Aim of the exercise →
Below are the entries. Transcribe exactly the lines from the one with "SLC_LEN = 64" through the one with "MIX_WIDTH = NSA_WIDTH + HGRN_VAL_WIDTH", ends included, and leave out all others.

Task inputs →
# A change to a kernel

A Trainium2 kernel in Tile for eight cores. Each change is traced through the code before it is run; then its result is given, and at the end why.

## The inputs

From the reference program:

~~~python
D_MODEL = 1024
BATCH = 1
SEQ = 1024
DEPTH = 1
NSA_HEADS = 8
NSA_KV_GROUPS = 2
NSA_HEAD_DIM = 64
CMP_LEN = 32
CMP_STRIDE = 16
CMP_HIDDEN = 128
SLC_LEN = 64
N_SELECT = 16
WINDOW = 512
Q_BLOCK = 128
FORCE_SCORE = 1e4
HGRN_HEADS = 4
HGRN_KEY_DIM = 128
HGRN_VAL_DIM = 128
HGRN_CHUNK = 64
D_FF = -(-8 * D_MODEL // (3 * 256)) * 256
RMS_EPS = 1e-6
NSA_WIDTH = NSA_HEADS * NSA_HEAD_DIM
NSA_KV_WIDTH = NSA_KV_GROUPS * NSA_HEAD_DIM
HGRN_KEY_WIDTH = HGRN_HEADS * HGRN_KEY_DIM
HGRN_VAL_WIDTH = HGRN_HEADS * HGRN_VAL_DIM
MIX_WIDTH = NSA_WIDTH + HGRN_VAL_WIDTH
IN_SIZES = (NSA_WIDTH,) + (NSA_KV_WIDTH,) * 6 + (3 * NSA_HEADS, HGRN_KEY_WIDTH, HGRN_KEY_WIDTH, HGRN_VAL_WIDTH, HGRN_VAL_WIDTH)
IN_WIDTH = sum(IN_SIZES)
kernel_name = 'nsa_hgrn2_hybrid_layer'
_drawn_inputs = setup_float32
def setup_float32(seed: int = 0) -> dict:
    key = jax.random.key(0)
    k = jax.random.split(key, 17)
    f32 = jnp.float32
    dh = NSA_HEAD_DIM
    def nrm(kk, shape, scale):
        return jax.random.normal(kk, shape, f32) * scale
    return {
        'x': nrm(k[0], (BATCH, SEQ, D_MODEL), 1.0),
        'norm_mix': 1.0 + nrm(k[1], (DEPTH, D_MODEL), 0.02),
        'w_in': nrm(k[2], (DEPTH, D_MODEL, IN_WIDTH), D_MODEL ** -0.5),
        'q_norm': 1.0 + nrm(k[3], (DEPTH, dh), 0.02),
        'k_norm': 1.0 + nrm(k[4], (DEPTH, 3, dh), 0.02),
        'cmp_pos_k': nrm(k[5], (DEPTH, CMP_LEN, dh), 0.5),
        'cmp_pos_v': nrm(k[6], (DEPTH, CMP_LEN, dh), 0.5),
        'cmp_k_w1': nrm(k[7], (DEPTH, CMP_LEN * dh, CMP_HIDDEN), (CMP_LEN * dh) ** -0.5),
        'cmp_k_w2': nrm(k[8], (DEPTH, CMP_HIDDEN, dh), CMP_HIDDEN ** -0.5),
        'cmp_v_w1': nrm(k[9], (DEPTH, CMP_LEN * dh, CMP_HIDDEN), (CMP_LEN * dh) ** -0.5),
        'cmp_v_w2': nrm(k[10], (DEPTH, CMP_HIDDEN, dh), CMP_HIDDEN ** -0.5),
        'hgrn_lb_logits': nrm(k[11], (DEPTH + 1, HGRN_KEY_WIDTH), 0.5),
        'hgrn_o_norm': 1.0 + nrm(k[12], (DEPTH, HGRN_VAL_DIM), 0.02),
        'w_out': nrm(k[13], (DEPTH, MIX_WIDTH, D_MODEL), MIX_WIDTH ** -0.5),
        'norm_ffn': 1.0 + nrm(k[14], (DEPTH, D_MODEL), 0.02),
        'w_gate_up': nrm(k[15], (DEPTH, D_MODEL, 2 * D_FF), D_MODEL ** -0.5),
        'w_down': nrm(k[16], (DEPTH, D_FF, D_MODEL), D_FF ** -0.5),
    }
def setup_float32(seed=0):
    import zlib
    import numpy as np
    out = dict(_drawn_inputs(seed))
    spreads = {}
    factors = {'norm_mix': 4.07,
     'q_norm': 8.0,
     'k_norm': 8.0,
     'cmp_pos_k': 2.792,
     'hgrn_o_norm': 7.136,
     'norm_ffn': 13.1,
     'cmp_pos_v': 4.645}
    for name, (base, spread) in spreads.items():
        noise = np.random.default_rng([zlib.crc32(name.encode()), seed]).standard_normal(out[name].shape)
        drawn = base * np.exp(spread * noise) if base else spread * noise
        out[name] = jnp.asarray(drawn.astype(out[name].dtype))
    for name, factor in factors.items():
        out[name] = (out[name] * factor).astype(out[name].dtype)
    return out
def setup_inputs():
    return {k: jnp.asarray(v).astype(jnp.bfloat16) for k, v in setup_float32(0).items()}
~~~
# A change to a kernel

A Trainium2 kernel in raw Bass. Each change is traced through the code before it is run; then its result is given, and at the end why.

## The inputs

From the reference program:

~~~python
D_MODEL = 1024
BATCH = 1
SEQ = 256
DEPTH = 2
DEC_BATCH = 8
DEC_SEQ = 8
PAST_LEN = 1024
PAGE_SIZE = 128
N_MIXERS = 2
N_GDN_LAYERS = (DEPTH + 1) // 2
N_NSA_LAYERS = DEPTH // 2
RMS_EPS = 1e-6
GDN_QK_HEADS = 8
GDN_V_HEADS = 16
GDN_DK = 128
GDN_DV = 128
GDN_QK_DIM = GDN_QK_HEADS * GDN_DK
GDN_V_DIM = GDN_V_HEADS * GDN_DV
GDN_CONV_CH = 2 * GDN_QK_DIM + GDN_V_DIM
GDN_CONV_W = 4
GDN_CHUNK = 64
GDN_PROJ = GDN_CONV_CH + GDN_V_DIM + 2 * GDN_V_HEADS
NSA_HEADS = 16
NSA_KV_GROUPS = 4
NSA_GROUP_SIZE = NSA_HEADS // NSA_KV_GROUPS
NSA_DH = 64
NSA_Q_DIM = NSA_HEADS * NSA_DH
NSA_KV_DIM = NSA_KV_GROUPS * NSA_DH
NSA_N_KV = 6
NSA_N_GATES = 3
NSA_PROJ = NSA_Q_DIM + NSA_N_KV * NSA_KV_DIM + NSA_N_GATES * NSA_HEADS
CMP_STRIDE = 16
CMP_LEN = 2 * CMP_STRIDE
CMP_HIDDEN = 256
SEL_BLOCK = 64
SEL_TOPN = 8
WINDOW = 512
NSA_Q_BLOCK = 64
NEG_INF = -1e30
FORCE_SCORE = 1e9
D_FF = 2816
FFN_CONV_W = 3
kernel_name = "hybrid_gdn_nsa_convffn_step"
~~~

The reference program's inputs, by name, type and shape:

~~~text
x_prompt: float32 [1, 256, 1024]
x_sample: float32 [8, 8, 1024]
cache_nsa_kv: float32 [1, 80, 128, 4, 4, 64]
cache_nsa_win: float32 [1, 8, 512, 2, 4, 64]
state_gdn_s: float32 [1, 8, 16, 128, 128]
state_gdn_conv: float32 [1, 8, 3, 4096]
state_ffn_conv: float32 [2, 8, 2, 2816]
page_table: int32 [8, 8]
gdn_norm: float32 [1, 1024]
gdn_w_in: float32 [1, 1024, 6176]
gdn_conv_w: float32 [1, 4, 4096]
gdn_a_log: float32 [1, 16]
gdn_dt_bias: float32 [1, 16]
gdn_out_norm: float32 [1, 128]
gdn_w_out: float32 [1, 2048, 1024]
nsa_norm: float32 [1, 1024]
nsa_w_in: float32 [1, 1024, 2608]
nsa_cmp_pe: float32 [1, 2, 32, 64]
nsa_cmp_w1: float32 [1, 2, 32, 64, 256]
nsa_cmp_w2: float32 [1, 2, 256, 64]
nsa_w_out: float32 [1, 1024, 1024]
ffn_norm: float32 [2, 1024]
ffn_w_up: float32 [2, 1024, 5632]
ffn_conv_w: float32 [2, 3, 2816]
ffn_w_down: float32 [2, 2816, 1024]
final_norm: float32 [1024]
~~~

Exercise answer →
SLC_LEN = 64
N_SELECT = 16
WINDOW = 512
Q_BLOCK = 128
FORCE_SCORE = 1e4
HGRN_HEADS = 4
HGRN_KEY_DIM = 128
HGRN_VAL_DIM = 128
HGRN_CHUNK = 64
D_FF = -(-8 * D_MODEL // (3 * 256)) * 256
RMS_EPS = 1e-6
NSA_WIDTH = NSA_HEADS * NSA_HEAD_DIM
NSA_KV_WIDTH = NSA_KV_GROUPS * NSA_HEAD_DIM
HGRN_KEY_WIDTH = HGRN_HEADS * HGRN_KEY_DIM
HGRN_VAL_WIDTH = HGRN_HEADS * HGRN_VAL_DIM
MIX_WIDTH = NSA_WIDTH + HGRN_VAL_WIDTH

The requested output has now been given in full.